EXERCISE REQUIREMENTS:
Below are several records. Retype exactly those lines running from the one with "The forecast was" through the one with "- **TensorE bounds, and", end lines included, and no others.

(Records excerpted from a collection)
——————————
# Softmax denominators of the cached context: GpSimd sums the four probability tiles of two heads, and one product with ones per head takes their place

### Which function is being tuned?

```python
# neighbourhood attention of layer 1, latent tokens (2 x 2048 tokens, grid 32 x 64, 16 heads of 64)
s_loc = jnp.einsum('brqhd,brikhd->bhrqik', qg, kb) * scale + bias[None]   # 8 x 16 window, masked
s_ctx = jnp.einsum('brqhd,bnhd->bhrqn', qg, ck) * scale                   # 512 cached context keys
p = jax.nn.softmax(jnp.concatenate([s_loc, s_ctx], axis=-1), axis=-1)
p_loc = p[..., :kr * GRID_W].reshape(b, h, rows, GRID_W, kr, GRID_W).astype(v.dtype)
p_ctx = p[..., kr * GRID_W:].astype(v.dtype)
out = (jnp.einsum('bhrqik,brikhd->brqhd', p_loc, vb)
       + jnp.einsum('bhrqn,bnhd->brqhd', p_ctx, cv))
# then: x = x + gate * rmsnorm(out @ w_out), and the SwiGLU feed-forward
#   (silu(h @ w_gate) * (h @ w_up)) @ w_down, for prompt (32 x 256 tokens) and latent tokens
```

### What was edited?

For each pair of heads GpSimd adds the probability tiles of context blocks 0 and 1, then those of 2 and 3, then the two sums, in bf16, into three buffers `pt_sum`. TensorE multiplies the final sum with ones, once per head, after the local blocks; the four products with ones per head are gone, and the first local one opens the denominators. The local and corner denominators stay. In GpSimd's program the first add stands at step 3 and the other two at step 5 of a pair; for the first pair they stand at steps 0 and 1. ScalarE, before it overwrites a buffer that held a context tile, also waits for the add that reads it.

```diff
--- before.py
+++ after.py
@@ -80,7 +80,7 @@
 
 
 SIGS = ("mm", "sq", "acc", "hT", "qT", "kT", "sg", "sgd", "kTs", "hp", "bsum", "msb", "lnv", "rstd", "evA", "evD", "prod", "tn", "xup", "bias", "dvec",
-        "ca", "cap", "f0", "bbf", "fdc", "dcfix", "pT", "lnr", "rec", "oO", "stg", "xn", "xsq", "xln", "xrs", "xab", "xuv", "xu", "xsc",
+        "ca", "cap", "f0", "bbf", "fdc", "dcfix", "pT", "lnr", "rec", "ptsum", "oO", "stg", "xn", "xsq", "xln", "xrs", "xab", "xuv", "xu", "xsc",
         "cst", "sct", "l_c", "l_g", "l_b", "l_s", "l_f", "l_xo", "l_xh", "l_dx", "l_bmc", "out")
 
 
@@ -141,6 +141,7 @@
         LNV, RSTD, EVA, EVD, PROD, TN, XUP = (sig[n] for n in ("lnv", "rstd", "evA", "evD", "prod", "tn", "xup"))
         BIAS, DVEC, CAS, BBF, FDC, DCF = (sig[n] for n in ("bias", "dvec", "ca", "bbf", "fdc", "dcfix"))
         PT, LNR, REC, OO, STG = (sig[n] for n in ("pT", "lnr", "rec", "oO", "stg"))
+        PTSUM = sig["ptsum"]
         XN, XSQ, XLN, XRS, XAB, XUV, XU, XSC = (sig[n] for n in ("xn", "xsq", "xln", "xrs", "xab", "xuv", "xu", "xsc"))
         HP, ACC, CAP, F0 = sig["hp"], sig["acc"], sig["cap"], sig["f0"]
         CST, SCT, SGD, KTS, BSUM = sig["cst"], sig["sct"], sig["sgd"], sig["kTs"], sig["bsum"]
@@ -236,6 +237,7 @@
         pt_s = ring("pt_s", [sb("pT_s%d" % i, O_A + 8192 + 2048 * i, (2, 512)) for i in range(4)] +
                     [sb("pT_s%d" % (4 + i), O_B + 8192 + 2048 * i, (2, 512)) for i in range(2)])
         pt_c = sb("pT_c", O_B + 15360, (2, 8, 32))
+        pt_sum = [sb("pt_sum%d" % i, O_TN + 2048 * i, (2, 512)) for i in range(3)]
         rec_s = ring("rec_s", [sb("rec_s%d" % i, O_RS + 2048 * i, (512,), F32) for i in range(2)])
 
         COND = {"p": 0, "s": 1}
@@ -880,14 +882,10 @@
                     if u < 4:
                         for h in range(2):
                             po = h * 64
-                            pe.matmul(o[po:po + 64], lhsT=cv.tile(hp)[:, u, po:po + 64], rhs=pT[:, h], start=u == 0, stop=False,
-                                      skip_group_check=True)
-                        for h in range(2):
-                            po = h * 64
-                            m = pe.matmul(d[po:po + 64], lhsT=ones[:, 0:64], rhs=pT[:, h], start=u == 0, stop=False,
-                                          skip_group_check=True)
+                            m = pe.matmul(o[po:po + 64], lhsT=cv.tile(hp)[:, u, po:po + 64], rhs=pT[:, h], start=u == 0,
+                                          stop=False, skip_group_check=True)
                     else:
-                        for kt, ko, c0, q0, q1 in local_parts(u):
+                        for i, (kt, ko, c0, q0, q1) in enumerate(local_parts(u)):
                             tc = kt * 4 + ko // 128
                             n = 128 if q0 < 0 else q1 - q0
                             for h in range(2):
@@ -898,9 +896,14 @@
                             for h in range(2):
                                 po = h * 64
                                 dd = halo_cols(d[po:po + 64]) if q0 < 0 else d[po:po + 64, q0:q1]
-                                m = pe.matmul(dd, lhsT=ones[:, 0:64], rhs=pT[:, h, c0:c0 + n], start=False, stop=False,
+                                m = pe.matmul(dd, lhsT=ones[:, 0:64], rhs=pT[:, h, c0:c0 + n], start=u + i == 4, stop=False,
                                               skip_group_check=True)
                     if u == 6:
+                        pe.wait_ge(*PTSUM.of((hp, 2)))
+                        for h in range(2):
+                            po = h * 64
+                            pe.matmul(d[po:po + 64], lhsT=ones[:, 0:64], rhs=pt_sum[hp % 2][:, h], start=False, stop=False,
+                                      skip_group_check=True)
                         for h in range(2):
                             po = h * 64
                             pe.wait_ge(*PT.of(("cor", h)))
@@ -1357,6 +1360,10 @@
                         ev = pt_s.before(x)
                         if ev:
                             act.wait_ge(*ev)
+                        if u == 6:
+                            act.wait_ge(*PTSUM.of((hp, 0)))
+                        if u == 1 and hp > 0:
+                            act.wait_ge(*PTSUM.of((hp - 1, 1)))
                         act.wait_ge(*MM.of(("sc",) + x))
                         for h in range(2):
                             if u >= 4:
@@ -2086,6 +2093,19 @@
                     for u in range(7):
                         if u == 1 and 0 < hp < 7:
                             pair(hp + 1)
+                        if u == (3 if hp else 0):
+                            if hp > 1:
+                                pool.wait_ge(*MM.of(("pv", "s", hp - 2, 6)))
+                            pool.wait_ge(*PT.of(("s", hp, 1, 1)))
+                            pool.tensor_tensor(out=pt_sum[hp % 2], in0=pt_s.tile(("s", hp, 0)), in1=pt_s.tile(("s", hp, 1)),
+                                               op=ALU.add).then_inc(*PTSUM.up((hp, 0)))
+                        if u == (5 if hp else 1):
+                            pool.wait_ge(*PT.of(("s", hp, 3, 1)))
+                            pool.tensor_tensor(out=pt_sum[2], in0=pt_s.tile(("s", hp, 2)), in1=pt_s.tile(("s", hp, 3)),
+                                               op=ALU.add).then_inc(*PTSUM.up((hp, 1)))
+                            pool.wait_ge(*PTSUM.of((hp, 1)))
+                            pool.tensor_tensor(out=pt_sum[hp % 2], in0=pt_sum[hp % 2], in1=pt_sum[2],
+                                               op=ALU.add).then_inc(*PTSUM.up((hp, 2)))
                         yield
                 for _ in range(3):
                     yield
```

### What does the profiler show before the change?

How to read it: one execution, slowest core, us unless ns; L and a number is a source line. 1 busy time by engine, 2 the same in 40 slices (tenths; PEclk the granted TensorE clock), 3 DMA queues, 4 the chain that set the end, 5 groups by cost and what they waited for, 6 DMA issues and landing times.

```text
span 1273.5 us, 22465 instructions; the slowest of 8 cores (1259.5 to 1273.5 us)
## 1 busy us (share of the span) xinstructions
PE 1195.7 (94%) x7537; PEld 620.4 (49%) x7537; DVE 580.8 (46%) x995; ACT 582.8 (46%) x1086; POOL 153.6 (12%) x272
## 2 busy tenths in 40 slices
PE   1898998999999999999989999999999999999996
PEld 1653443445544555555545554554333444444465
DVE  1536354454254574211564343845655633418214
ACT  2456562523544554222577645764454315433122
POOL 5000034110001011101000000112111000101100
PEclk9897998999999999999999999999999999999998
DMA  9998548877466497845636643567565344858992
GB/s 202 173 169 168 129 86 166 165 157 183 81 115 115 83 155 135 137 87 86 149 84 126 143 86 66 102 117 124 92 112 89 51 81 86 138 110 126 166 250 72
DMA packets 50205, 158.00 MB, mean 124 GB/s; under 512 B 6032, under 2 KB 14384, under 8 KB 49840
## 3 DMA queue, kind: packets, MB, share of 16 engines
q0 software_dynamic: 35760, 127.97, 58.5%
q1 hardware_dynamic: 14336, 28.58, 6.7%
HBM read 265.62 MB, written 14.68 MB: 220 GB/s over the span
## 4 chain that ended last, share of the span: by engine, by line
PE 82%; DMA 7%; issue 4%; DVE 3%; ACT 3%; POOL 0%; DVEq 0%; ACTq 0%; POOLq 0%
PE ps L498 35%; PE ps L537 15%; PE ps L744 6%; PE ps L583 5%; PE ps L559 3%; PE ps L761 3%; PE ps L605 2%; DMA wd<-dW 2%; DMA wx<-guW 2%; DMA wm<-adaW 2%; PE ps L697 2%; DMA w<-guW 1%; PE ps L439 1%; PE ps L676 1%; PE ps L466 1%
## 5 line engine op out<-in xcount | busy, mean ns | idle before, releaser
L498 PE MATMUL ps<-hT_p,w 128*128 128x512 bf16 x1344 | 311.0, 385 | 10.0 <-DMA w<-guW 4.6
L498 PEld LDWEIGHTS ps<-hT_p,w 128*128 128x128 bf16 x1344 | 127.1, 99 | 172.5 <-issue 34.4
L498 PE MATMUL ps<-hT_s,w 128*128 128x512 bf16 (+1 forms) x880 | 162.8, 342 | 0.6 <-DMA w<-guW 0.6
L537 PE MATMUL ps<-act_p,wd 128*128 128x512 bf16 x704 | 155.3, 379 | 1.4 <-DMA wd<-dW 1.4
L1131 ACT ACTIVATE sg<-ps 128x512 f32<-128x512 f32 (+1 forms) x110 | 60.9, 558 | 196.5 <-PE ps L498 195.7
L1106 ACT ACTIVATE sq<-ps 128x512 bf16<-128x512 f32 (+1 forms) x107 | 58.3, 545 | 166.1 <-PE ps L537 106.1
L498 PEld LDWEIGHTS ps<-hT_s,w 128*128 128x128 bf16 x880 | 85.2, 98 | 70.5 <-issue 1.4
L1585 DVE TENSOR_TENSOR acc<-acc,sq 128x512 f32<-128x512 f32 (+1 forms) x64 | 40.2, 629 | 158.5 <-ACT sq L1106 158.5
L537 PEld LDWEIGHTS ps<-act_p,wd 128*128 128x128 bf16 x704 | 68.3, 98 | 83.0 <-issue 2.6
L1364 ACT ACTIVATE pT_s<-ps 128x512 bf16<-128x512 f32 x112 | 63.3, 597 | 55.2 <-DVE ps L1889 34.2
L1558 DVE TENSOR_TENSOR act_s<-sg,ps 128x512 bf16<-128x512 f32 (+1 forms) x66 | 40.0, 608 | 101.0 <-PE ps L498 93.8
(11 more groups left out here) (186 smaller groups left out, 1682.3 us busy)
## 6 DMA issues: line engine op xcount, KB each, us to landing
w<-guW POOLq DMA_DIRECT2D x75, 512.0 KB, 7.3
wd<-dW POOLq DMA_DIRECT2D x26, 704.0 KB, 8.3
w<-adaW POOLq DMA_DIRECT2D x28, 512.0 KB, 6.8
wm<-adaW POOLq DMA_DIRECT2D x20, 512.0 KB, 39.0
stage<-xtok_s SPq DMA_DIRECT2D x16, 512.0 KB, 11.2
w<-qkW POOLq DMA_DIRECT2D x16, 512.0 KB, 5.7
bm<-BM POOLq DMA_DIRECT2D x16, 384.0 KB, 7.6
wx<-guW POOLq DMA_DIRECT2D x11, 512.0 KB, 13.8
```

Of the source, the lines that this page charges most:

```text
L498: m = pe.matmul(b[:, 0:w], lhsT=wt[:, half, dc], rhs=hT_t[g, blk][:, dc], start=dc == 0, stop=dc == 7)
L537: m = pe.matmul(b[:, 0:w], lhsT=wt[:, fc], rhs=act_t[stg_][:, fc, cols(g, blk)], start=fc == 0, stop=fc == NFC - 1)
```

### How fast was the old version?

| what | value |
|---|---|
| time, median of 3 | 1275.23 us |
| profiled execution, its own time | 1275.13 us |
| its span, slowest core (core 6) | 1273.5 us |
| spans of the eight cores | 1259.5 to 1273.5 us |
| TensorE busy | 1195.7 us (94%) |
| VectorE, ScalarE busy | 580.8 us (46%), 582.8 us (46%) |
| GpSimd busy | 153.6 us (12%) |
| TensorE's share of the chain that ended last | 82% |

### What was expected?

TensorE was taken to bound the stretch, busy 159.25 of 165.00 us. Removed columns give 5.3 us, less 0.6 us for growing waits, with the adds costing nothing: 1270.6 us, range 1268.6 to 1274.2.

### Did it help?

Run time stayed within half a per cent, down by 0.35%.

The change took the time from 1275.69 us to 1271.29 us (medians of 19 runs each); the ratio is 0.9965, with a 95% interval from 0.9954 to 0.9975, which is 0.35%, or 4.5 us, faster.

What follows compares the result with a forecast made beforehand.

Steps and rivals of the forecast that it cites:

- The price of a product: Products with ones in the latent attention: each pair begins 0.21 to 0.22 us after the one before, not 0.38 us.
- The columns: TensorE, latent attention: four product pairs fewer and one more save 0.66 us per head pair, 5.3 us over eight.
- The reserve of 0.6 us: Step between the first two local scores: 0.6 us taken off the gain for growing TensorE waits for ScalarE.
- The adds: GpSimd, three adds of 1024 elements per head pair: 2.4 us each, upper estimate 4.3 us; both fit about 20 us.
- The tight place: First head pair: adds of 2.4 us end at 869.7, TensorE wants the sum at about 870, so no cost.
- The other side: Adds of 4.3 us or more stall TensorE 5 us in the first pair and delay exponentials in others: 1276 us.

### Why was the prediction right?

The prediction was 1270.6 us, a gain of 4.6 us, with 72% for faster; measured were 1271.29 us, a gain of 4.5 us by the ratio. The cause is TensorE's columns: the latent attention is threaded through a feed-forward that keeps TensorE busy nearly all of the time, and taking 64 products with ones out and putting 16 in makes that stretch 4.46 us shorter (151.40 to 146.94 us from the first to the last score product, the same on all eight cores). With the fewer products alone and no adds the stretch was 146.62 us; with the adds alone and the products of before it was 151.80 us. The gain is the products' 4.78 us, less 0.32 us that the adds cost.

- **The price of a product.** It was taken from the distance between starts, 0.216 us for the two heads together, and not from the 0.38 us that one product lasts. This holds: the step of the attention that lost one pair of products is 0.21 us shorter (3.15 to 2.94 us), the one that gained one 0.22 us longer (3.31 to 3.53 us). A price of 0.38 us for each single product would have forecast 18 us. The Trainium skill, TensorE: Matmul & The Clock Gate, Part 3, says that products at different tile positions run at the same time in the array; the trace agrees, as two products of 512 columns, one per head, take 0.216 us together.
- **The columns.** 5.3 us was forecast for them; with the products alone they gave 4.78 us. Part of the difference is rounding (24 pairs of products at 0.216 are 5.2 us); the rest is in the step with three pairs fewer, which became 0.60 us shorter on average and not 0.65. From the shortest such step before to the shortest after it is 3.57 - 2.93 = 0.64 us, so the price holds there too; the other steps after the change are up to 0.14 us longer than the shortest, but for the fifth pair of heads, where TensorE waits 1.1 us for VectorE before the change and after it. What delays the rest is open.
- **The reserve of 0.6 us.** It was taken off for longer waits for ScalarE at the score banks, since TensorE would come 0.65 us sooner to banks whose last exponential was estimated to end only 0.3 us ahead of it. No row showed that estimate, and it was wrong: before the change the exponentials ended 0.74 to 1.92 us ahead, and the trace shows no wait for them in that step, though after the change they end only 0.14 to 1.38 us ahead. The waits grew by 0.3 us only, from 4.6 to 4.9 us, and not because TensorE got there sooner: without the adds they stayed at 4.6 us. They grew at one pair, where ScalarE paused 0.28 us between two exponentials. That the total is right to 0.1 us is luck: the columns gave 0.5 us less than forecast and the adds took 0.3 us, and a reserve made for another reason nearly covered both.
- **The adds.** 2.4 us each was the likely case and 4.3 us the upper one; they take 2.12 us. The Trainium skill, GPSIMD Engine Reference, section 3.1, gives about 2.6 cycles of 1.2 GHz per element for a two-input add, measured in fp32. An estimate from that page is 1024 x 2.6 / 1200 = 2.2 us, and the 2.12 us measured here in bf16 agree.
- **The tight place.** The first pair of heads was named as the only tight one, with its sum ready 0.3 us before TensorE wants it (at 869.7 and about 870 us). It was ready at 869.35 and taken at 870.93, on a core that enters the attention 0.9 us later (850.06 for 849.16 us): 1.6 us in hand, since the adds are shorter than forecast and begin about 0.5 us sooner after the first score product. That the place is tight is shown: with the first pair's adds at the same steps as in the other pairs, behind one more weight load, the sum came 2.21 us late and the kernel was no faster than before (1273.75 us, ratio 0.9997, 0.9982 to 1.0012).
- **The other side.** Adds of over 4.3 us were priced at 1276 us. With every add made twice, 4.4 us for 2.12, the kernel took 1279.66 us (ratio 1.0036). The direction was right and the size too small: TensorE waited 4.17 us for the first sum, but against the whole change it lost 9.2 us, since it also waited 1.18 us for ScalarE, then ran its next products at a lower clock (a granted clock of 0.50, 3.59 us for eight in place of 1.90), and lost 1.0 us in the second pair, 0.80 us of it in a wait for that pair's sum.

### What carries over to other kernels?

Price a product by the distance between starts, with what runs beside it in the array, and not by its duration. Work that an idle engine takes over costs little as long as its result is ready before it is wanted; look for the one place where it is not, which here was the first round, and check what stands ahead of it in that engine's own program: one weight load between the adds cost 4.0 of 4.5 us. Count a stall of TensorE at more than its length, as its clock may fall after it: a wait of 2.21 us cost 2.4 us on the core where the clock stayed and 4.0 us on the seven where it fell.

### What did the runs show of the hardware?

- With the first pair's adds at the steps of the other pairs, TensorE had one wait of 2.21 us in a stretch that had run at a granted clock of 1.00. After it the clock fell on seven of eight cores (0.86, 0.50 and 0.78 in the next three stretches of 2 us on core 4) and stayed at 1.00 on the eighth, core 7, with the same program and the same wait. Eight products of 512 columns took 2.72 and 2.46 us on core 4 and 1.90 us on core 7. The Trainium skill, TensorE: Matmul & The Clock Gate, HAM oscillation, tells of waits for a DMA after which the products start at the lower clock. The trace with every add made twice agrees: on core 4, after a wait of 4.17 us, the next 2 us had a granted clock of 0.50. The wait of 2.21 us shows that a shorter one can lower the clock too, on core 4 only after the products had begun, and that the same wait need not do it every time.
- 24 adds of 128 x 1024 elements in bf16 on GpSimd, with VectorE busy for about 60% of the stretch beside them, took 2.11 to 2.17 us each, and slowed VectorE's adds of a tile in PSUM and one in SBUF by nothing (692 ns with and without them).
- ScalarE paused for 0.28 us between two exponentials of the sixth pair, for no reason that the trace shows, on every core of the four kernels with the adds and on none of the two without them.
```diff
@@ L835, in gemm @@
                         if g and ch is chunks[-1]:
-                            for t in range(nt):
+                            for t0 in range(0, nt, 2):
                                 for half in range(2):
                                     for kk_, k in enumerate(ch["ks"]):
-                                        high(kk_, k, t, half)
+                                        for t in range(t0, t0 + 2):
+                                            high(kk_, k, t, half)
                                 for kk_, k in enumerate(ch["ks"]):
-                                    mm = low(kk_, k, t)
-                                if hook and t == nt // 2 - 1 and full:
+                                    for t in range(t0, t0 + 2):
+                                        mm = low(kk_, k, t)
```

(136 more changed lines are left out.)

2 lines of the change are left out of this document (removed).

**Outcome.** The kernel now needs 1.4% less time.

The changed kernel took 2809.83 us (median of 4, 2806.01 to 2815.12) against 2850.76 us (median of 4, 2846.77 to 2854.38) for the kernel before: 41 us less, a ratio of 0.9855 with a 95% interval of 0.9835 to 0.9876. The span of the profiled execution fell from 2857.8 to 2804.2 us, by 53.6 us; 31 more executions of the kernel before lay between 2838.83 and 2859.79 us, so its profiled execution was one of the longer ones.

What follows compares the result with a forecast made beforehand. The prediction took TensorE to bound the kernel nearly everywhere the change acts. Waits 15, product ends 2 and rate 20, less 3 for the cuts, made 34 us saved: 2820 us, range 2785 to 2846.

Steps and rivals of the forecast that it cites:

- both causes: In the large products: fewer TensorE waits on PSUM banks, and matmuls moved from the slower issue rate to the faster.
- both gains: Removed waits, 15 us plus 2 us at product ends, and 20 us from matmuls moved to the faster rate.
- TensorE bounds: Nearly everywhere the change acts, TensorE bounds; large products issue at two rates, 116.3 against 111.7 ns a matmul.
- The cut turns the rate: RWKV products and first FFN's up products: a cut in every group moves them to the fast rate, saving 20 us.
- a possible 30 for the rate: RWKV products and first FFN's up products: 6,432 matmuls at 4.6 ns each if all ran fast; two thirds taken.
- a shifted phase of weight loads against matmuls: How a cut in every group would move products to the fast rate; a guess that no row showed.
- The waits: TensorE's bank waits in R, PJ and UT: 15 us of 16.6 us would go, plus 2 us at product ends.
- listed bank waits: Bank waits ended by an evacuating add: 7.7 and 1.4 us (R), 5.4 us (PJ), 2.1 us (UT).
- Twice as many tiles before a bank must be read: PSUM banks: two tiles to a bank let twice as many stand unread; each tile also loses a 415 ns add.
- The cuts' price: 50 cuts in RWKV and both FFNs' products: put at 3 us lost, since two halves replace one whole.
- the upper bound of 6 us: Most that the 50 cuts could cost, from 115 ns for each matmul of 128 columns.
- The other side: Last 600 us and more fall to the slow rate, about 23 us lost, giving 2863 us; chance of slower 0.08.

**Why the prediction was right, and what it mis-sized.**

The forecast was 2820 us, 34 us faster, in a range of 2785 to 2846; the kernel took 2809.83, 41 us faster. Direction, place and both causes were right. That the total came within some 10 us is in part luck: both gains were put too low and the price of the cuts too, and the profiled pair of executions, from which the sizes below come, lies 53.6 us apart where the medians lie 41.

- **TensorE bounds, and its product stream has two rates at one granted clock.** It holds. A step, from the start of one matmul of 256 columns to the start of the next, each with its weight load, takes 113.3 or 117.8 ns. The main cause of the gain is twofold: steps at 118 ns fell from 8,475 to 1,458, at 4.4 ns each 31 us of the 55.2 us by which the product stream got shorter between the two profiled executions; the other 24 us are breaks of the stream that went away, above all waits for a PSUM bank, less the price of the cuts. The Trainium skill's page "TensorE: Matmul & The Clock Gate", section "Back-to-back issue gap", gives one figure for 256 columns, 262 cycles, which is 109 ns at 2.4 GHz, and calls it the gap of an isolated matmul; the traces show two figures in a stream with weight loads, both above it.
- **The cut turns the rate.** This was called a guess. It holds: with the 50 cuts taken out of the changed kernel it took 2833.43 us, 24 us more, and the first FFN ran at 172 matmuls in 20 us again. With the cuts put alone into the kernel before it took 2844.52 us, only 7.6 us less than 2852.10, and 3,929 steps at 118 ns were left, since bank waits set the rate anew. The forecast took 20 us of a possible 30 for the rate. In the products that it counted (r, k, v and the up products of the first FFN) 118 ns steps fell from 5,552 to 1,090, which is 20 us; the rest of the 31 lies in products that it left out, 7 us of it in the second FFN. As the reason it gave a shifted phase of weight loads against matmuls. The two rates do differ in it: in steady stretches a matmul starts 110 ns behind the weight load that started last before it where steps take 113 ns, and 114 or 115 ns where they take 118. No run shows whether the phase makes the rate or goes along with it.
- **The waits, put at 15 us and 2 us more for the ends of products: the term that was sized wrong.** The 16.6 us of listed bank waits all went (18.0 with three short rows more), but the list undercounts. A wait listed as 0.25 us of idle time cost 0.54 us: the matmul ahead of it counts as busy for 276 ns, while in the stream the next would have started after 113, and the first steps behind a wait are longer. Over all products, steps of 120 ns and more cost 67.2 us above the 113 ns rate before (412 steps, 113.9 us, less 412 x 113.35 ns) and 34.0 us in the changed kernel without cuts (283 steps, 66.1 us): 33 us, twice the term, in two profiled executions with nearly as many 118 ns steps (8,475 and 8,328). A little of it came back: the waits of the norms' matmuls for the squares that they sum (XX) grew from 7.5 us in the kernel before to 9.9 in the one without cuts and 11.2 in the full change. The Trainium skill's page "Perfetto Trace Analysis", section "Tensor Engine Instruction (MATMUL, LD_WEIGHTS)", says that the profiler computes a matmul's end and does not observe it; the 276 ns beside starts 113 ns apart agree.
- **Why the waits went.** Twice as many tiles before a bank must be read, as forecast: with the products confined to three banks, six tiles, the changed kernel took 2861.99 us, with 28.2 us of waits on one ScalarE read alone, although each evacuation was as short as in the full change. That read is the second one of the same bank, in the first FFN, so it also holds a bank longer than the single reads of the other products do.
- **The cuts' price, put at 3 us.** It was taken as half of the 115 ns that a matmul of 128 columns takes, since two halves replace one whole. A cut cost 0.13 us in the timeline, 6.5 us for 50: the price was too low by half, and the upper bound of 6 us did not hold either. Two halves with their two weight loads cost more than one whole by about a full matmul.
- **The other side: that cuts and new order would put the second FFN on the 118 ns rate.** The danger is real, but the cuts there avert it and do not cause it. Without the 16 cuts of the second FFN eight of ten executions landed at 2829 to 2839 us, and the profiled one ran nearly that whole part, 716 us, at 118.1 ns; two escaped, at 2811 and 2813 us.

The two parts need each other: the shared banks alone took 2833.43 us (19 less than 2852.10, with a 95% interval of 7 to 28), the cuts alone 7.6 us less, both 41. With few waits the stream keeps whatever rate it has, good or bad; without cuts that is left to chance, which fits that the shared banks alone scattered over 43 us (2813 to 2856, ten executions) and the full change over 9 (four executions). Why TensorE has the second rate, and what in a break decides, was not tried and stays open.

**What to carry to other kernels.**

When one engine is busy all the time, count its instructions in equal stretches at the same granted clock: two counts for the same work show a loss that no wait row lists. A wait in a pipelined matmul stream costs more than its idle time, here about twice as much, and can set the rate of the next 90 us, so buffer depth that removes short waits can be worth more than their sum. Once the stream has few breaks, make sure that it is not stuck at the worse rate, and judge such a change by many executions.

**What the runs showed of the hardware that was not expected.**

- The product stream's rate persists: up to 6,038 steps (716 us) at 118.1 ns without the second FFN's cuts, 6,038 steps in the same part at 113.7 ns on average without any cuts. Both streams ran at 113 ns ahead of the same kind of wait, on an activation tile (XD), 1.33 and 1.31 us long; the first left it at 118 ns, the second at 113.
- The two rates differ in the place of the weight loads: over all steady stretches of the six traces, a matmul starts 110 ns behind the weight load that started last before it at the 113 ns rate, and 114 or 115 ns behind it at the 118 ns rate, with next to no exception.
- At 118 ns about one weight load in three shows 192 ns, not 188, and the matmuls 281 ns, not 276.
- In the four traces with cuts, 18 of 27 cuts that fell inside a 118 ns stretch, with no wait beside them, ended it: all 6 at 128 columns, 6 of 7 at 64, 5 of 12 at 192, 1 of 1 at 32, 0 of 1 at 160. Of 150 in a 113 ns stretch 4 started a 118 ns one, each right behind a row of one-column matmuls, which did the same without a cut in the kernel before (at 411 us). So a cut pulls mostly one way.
——————————
WRITTEN RESPONSE:
The forecast was 2820 us, 34 us faster, in a range of 2785 to 2846; the kernel took 2809.83, 41 us faster. Direction, place and both causes were right. That the total came within some 10 us is in part luck: both gains were put too low and the price of the cuts too, and the profiled pair of executions, from which the sizes below come, lies 53.6 us apart where the medians lie 41.

- **TensorE bounds, and its product stream has two rates at one granted clock.** It holds. A step, from the start of one matmul of 256 columns to the start of the next, each with its weight load, takes 113.3 or 117.8 ns. The main cause of the gain is twofold: steps at 118 ns fell from 8,475 to 1,458, at 4.4 ns each 31 us of the 55.2 us by which the product stream got shorter between the two profiled executions; the other 24 us are breaks of the stream that went away, above all waits for a PSUM bank, less the price of the cuts. The Trainium skill's page "TensorE: Matmul & The Clock Gate", section "Back-to-back issue gap", gives one figure for 256 columns, 262 cycles, which is 109 ns at 2.4 GHz, and calls it the gap of an isolated matmul; the traces show two figures in a stream with weight loads, both above it.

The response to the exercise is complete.